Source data

++++++++++

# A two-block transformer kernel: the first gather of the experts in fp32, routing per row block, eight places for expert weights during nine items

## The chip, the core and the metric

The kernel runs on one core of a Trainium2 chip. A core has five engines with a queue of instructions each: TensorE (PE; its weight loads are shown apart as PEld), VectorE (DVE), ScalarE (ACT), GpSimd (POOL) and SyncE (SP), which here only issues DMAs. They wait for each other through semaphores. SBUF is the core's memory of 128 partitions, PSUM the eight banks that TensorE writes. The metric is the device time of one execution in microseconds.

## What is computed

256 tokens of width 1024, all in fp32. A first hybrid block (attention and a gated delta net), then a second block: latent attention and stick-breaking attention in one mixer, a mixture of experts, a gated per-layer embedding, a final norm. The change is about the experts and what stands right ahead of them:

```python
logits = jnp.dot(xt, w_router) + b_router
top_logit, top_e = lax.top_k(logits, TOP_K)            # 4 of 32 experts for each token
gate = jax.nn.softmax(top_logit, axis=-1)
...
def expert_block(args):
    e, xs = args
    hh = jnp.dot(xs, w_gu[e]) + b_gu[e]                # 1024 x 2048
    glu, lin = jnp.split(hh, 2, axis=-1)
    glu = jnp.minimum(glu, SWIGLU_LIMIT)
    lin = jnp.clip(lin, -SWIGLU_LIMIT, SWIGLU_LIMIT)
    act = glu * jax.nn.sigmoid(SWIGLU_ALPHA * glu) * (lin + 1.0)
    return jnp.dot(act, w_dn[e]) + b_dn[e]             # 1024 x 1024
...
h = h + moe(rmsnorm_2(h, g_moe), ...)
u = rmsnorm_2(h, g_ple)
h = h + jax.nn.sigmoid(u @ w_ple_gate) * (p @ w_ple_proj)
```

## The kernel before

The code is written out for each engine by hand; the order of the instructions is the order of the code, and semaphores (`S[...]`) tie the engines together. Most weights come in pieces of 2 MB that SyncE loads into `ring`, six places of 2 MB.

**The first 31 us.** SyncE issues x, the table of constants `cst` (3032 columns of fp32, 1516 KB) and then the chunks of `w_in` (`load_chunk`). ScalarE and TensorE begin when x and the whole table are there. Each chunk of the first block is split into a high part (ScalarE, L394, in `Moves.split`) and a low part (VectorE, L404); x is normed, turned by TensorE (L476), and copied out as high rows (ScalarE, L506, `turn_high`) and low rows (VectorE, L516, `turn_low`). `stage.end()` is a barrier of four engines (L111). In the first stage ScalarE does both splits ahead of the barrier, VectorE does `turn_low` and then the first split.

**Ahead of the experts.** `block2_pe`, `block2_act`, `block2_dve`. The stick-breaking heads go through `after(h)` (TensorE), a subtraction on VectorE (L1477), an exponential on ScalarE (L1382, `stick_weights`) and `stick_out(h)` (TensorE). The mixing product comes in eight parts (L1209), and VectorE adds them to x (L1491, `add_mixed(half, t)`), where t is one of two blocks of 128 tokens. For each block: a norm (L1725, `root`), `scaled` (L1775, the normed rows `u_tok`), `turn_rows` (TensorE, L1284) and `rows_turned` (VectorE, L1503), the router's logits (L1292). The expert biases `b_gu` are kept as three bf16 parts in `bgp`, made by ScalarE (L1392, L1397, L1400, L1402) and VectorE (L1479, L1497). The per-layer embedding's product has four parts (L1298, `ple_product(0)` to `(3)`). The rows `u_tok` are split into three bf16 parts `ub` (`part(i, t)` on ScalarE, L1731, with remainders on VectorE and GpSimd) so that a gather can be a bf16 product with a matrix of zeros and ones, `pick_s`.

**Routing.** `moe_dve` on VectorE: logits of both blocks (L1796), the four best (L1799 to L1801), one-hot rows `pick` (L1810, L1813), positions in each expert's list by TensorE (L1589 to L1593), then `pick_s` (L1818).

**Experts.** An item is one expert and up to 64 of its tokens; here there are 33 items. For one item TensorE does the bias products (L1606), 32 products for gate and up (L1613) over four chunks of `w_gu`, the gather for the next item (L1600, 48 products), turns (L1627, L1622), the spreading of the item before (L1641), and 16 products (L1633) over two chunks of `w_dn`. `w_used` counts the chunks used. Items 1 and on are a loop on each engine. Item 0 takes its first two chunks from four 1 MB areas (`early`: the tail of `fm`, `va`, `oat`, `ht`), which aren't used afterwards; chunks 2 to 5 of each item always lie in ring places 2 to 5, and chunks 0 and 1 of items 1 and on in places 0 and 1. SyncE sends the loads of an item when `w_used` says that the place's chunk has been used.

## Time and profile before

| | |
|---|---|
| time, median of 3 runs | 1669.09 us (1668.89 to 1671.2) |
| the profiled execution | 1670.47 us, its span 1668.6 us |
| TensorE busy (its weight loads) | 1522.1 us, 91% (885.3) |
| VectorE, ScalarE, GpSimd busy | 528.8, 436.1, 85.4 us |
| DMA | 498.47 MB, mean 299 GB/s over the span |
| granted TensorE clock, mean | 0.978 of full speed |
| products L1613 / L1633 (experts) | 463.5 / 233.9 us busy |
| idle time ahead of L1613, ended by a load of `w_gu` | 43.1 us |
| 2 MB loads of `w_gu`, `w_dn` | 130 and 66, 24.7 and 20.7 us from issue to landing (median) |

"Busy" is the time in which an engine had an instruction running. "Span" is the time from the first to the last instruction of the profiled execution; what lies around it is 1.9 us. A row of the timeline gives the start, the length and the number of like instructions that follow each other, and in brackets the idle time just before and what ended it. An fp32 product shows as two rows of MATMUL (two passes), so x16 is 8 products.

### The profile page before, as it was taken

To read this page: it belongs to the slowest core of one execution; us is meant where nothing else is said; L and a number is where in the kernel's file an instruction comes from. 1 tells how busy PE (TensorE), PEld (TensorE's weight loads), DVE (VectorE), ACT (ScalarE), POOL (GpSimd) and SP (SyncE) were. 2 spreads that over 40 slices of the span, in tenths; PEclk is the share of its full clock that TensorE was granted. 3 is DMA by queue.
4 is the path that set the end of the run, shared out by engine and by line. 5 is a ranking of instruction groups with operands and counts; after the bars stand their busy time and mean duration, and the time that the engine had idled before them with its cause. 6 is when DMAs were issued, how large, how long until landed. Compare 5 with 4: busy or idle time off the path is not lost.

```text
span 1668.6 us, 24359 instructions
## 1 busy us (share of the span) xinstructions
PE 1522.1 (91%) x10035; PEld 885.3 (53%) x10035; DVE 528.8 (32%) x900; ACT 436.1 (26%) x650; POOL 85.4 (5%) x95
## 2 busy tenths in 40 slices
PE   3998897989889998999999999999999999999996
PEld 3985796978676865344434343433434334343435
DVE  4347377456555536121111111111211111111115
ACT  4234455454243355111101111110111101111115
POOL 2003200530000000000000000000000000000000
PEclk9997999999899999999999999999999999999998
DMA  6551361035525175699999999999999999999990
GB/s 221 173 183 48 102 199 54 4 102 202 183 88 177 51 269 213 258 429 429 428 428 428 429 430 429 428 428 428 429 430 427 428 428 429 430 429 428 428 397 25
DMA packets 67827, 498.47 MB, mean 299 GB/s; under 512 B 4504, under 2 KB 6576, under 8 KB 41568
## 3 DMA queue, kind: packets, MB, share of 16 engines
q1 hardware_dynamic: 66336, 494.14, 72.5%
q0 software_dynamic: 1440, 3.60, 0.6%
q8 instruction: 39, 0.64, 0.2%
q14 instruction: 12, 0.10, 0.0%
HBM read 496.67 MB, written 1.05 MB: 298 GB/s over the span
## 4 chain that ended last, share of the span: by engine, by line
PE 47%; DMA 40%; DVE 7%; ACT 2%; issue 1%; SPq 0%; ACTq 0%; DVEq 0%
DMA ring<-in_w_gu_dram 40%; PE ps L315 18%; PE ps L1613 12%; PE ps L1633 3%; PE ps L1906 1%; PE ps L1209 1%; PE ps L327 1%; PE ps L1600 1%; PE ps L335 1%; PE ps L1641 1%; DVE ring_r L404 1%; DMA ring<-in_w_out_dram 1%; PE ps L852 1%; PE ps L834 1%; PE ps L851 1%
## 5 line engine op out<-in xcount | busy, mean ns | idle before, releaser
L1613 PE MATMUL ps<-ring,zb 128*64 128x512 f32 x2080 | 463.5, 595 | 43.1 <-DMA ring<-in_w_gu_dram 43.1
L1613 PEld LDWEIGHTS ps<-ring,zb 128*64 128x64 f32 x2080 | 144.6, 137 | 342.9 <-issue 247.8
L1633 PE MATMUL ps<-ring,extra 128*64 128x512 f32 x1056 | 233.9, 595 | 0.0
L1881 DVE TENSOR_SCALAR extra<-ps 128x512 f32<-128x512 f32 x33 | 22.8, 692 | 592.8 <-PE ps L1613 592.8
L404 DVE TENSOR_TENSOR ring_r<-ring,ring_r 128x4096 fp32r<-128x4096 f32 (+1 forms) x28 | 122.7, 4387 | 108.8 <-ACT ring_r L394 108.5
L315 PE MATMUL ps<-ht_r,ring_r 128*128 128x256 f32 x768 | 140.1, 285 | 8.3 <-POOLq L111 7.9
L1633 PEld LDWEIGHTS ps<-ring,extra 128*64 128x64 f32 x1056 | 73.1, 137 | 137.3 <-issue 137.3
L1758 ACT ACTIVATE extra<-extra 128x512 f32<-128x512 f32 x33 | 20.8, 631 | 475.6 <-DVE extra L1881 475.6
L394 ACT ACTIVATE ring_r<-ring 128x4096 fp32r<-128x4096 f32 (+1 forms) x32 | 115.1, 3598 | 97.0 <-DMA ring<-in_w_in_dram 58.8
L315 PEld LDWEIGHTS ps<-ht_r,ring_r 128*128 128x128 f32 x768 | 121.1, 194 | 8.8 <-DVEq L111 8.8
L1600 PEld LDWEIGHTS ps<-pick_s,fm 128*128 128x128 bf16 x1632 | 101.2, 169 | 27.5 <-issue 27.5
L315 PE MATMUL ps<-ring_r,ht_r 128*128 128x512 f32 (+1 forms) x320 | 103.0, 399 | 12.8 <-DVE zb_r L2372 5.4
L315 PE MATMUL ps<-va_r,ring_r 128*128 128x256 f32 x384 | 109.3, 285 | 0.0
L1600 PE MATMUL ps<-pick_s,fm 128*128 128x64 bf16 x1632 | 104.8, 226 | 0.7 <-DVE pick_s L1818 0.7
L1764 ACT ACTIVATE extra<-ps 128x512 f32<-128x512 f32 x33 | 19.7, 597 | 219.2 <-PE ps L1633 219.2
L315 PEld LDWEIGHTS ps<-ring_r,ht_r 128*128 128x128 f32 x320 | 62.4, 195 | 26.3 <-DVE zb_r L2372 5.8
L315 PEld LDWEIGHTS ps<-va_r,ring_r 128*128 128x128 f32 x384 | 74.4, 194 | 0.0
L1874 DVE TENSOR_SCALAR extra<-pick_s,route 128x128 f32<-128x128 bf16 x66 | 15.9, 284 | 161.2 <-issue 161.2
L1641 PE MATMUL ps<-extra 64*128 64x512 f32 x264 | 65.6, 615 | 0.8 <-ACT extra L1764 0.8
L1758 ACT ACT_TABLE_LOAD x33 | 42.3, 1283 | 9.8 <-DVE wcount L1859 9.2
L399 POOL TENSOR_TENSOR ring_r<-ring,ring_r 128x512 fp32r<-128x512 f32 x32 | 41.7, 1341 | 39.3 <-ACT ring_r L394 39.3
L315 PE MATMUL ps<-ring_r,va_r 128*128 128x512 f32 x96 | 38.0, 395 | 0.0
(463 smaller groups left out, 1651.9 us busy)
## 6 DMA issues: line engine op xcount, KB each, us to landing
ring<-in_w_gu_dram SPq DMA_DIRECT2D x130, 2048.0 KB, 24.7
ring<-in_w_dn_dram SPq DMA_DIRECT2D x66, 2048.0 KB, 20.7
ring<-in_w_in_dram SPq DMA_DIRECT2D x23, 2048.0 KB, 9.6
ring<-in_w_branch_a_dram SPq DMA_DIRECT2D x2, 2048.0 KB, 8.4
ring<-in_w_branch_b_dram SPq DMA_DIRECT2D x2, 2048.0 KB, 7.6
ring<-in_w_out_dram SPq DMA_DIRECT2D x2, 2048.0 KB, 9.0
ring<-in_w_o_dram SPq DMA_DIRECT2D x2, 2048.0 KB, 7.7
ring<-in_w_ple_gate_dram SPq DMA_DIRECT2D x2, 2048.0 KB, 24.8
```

++++++++++

| Exercise requirements |
Please output the exact lines of the records above, beginning with the first and stopping after the line that holds "## The chip, the core and the metric", and nothing else.

| Task result |
# A two-block transformer kernel: the first gather of the experts in fp32, routing per row block, eight places for expert weights during nine items

## The chip, the core and the metric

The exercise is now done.